[Opening Study material section]

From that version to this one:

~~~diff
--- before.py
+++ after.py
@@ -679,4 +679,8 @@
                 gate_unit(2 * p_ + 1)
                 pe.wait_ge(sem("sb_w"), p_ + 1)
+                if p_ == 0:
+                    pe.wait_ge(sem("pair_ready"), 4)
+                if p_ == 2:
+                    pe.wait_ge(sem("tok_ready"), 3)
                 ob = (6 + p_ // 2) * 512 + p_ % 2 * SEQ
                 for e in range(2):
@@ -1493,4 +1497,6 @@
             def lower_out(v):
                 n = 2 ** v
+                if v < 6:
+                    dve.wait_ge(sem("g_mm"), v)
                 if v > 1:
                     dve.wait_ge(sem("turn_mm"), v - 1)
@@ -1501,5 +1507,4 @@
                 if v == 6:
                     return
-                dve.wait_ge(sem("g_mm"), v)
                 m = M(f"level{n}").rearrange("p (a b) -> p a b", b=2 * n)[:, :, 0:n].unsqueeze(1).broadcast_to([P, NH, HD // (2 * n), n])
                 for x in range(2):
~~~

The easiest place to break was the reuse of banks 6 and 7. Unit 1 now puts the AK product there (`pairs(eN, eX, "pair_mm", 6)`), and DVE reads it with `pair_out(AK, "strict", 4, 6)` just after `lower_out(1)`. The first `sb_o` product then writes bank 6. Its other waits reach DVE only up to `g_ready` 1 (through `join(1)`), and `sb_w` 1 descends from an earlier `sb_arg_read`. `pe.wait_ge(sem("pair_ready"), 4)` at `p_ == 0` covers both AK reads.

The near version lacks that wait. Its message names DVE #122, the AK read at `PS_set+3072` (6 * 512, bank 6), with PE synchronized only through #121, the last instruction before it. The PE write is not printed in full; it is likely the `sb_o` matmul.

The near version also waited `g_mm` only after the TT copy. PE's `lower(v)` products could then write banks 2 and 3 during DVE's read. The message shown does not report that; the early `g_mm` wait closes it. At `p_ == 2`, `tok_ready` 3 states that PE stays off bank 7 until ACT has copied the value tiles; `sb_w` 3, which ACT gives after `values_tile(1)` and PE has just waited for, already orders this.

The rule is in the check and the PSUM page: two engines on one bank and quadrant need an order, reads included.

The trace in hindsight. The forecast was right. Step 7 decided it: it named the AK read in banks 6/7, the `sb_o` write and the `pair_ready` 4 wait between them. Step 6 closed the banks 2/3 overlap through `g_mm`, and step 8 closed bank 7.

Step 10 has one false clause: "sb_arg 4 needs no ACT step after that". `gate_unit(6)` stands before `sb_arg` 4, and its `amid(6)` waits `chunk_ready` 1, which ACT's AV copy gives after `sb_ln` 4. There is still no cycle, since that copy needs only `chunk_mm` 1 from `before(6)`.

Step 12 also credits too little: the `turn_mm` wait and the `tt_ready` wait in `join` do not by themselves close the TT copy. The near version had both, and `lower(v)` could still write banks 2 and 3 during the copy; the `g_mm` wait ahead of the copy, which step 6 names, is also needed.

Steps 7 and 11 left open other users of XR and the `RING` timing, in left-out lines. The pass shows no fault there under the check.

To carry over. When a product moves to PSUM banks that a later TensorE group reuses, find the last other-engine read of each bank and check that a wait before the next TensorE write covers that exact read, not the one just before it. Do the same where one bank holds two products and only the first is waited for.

[Closing Study material section]
[Opening Study material section]

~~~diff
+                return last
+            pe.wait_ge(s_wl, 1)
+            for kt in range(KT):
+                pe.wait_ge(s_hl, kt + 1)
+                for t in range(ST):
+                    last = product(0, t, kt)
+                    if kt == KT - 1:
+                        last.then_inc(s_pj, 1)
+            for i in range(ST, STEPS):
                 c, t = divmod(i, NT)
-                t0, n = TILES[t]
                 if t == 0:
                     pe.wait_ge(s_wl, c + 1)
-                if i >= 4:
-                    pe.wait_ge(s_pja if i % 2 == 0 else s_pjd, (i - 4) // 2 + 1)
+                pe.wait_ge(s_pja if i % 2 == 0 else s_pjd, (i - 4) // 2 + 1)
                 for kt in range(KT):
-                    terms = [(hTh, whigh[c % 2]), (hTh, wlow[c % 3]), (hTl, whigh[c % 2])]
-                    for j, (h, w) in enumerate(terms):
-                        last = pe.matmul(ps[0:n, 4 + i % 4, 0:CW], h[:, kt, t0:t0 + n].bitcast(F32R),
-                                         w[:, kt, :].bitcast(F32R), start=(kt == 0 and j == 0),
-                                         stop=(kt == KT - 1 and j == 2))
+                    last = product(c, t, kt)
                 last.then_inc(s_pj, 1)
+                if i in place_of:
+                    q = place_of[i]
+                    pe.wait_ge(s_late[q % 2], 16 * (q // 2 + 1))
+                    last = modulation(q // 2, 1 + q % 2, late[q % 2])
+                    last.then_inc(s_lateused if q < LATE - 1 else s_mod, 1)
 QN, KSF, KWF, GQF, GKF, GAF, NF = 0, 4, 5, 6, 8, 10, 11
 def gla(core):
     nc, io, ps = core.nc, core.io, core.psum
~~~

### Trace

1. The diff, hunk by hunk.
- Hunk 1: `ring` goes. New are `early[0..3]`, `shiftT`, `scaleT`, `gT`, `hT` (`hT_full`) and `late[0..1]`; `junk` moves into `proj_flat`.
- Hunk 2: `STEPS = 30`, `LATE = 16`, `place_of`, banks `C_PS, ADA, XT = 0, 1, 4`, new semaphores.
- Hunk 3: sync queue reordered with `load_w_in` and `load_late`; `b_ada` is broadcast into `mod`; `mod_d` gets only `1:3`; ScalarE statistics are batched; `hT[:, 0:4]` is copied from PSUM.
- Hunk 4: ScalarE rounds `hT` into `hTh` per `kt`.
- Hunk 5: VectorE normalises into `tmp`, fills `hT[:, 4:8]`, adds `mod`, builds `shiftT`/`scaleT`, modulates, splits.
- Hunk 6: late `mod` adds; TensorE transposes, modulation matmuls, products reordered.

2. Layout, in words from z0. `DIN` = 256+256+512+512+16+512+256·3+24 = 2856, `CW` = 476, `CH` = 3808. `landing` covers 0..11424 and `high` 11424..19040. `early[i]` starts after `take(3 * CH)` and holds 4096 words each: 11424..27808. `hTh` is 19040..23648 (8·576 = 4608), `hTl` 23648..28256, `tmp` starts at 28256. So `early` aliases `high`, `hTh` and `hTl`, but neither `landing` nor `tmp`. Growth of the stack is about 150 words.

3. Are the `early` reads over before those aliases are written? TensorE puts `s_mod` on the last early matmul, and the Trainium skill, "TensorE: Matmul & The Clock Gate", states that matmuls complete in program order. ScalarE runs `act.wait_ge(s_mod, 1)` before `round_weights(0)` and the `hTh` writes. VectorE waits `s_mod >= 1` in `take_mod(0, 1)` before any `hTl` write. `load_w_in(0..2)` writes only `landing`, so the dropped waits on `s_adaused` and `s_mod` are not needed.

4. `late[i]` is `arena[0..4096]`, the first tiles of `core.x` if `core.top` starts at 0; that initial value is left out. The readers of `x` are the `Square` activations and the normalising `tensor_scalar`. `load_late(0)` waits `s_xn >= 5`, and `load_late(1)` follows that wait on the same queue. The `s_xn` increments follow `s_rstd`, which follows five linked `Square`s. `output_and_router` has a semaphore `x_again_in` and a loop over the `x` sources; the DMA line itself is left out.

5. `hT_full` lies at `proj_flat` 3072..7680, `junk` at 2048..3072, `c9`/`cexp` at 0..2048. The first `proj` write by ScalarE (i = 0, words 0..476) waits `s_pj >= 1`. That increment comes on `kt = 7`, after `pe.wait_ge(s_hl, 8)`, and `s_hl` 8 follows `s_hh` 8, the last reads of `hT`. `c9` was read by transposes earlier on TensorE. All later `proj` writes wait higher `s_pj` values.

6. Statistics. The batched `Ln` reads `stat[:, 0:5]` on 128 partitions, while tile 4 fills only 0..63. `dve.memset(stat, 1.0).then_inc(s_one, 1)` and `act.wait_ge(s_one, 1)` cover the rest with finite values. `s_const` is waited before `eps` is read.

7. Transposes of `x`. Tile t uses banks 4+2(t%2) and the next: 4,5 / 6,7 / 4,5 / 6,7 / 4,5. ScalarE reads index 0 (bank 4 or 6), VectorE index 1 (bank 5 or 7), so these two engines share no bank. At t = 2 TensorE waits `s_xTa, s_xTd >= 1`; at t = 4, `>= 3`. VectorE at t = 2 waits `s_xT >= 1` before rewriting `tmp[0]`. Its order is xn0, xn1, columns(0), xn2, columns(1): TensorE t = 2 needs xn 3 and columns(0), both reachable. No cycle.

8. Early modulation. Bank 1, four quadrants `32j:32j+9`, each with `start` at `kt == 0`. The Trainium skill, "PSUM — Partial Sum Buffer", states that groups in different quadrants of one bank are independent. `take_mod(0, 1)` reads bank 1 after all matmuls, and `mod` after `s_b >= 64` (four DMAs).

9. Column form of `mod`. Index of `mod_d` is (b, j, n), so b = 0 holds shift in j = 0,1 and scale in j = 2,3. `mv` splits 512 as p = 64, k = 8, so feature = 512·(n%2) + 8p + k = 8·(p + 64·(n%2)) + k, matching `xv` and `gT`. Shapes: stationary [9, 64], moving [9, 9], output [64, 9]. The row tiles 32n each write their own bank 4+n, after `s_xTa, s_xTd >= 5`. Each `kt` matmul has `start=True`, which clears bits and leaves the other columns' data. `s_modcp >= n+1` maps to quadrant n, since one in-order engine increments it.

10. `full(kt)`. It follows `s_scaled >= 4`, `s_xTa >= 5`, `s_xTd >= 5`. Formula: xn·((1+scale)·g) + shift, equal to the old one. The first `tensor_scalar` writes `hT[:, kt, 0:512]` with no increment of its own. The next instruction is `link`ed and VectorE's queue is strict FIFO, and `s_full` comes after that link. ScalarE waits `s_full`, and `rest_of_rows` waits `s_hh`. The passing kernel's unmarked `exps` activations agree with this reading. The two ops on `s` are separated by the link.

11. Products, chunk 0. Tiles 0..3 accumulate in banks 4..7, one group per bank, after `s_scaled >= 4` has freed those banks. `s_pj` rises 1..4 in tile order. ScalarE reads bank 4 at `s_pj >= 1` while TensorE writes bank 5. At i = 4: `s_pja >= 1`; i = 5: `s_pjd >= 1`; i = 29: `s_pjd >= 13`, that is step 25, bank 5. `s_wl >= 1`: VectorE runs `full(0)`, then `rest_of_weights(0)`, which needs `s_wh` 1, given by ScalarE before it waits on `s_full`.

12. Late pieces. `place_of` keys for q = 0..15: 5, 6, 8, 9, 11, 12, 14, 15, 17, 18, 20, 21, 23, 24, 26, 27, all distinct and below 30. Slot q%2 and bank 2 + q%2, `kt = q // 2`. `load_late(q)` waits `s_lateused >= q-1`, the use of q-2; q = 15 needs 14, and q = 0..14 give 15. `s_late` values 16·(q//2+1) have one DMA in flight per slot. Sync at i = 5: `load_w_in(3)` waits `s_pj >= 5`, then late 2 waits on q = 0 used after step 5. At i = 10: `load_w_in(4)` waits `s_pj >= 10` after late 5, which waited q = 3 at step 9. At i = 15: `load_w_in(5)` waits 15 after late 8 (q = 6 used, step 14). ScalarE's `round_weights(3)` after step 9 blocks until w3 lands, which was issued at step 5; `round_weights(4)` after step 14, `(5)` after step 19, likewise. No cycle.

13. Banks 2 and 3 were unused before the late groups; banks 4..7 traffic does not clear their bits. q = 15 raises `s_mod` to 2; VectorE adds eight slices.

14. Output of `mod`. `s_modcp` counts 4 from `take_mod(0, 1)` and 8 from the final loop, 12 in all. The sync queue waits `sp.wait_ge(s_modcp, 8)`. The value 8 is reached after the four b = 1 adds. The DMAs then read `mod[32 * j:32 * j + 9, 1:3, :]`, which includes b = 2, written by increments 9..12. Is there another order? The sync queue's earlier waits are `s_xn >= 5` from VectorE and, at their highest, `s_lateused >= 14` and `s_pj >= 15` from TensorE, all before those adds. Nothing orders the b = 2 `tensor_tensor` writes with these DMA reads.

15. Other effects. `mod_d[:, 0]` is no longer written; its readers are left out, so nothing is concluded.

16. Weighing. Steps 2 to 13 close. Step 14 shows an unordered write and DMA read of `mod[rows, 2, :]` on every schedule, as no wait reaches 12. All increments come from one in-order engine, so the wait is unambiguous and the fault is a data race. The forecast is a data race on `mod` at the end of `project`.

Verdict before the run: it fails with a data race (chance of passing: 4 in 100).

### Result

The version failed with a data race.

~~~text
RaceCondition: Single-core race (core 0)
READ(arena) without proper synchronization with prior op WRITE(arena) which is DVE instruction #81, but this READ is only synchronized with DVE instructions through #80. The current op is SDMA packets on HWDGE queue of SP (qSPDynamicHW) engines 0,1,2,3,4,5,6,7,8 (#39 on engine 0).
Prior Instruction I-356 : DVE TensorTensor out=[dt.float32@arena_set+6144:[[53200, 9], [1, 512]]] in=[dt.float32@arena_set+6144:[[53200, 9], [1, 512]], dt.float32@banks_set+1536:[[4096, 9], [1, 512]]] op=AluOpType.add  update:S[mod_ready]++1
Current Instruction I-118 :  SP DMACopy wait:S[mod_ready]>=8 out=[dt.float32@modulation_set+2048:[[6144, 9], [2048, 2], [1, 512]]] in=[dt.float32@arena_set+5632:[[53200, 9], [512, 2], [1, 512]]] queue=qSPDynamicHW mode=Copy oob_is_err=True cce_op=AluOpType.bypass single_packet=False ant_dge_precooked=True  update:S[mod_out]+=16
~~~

[Closing Study material section]

Taking the entries above, write out exactly the lines starting with the line containing "Verdict before the" and going on through the line containing "READ(arena) without proper", both included, and nothing else.

> **Solution to the problem**:
Verdict before the run: it fails with a data race (chance of passing: 4 in 100).

### Result

The version failed with a data race.

~~~text
RaceCondition: Single-core race (core 0)
READ(arena) without proper synchronization with prior op WRITE(arena) which is DVE instruction #81, but this READ is only synchronized with DVE instructions through #80. The current op is SDMA packets on HWDGE queue of SP (qSPDynamicHW) engines 0,1,2,3,4,5,6,7,8 (#39 on engine 0).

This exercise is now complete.